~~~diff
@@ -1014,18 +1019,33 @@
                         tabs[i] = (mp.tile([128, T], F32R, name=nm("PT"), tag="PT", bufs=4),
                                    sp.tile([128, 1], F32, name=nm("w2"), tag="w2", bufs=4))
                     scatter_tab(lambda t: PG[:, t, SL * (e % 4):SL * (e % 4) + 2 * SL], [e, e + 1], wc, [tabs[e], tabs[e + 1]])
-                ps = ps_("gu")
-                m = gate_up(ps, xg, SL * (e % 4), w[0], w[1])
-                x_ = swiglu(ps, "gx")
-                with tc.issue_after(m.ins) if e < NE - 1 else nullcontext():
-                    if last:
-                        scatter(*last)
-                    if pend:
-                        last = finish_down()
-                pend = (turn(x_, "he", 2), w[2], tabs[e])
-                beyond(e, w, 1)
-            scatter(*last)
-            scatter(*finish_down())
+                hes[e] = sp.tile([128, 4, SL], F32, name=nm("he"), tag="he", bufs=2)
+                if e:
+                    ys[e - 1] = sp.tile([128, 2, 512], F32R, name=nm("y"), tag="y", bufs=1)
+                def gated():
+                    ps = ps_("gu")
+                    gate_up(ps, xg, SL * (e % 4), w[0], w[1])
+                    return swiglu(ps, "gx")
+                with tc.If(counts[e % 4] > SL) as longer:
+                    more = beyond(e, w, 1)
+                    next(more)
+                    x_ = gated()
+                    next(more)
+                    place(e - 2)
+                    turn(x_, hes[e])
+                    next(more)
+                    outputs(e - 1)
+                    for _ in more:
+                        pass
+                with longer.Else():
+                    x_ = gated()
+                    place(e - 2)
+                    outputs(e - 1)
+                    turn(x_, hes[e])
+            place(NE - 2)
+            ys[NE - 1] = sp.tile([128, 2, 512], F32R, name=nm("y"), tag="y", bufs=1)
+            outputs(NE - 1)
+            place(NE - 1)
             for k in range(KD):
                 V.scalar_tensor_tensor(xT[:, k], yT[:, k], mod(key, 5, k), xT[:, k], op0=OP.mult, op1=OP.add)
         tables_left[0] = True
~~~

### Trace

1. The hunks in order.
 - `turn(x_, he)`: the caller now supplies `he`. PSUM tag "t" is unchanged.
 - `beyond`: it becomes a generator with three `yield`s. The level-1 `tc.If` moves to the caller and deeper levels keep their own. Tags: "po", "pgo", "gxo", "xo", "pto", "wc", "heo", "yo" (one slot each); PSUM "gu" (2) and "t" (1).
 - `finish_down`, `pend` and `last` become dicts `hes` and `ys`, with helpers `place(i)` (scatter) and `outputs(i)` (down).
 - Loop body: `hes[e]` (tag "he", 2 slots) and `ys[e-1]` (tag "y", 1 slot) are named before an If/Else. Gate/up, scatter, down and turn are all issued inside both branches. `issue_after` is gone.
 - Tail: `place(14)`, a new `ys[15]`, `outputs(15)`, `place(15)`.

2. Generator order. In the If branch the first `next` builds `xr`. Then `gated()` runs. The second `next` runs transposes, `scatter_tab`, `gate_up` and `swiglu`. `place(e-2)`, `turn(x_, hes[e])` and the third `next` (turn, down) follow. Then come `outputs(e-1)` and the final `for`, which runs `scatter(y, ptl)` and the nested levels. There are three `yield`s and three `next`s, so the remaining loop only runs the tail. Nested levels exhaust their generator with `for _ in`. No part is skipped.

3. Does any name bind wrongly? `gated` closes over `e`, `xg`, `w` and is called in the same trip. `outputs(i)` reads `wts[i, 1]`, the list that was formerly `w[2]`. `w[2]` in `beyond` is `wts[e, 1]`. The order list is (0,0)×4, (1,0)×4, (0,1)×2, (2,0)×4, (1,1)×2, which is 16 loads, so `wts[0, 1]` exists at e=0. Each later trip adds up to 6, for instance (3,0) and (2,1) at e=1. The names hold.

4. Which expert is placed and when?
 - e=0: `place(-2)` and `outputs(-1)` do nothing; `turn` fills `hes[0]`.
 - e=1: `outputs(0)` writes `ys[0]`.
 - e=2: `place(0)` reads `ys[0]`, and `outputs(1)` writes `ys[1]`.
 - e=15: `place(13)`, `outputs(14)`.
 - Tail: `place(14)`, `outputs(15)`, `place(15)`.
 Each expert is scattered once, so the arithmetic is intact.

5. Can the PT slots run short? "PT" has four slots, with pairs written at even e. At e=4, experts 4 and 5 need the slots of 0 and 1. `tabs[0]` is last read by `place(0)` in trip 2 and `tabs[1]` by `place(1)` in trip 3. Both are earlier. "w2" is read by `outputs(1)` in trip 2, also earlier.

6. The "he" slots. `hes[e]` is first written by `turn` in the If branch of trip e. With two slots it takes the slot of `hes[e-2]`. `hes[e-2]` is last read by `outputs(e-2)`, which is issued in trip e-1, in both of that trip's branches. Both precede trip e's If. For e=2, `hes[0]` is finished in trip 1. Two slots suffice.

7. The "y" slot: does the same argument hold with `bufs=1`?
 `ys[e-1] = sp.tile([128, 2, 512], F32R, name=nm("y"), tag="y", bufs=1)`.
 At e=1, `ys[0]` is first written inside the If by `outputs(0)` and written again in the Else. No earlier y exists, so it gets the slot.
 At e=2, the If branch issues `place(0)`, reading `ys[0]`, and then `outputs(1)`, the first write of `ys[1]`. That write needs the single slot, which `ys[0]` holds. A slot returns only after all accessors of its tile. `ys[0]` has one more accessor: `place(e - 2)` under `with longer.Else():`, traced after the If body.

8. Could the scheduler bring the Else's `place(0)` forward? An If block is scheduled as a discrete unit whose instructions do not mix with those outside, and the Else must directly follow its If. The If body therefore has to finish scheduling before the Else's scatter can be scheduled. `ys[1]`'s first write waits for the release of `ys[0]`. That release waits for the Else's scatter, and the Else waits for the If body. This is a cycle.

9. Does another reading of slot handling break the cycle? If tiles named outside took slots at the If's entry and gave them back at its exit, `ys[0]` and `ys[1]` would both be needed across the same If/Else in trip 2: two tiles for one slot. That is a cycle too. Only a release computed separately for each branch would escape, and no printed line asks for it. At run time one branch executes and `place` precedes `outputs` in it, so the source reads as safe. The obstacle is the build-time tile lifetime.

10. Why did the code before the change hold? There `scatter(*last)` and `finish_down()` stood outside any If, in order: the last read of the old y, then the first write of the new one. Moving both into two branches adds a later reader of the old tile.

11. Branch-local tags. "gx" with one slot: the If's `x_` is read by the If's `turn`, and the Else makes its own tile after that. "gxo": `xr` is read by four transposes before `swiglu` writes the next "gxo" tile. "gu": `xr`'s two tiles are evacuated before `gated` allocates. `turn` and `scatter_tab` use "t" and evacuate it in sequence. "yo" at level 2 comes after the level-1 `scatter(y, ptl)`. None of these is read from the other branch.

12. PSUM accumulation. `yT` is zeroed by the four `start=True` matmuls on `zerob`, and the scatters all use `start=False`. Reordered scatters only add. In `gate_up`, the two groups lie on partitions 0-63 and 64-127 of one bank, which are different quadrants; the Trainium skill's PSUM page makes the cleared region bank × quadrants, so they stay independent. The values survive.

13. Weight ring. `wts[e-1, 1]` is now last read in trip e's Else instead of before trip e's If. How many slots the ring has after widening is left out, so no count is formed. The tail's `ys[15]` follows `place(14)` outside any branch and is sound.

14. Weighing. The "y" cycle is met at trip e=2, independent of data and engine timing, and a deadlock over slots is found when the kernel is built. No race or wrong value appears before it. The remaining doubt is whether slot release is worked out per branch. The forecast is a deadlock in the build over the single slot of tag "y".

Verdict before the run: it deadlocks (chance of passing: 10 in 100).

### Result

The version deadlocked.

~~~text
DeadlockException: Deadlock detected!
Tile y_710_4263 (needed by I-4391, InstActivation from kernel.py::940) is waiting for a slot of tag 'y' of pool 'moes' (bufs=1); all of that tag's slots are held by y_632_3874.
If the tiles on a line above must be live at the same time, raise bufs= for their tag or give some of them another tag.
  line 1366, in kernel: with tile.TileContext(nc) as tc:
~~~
————————
Task statement: Please count how many lines of the material above include the string "kernel", then give that number alone.

Answer to this task: 3